Problem – Among the lines below, a stretch begins at the one with "pool.wait_ge(gates_out, n + 1)" and ends at the one with "ln_b[l, j].partition_broadcast(P)).then_inc(lnp_in, 16)". Repeat that stretch exactly, ends included.

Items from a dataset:

:::

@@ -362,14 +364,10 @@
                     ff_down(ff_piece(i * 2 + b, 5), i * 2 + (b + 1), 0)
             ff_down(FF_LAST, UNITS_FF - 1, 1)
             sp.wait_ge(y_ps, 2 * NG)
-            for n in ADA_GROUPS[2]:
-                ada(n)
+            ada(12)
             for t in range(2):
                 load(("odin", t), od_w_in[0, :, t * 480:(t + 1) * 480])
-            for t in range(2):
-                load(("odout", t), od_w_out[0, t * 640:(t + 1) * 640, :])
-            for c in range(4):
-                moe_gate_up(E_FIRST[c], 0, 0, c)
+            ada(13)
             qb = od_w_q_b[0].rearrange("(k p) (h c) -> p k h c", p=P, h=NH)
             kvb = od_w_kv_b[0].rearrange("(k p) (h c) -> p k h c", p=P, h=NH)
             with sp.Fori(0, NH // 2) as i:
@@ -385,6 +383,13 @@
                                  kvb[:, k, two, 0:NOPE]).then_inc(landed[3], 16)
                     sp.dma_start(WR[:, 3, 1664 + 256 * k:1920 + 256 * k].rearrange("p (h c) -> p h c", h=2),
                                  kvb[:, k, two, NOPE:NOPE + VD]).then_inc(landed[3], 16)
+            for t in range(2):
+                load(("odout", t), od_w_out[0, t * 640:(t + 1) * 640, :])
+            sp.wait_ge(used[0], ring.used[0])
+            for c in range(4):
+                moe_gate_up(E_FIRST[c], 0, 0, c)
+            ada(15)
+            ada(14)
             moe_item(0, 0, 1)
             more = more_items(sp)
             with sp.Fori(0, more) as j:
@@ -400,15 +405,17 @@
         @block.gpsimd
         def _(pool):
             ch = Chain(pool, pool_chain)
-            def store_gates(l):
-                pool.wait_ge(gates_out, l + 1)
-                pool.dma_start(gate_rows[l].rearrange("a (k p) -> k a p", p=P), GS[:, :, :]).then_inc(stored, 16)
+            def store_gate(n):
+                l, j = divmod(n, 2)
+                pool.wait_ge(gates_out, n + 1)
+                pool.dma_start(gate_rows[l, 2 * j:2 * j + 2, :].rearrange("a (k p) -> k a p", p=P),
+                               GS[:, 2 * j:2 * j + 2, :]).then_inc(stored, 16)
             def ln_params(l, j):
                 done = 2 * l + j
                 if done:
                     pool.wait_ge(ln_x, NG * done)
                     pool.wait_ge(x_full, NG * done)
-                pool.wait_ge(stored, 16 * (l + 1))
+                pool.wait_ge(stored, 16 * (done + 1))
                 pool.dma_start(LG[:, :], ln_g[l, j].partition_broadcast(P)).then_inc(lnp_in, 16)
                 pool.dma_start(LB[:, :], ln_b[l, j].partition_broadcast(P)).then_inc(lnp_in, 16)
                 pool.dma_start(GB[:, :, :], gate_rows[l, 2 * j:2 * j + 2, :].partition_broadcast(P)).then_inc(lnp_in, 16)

:::

Reply –
+                pool.wait_ge(gates_out, n + 1)
+                pool.dma_start(gate_rows[l, 2 * j:2 * j + 2, :].rearrange("a (k p) -> k a p", p=P),
+                               GS[:, 2 * j:2 * j + 2, :]).then_inc(stored, 16)
             def ln_params(l, j):
                 done = 2 * l + j
                 if done:
                     pool.wait_ge(ln_x, NG * done)
                     pool.wait_ge(x_full, NG * done)
-                pool.wait_ge(stored, 16 * (l + 1))
+                pool.wait_ge(stored, 16 * (done + 1))
                 pool.dma_start(LG[:, :], ln_g[l, j].partition_broadcast(P)).then_inc(lnp_in, 16)
                 pool.dma_start(LB[:, :], ln_b[l, j].partition_broadcast(P)).then_inc(lnp_in, 16)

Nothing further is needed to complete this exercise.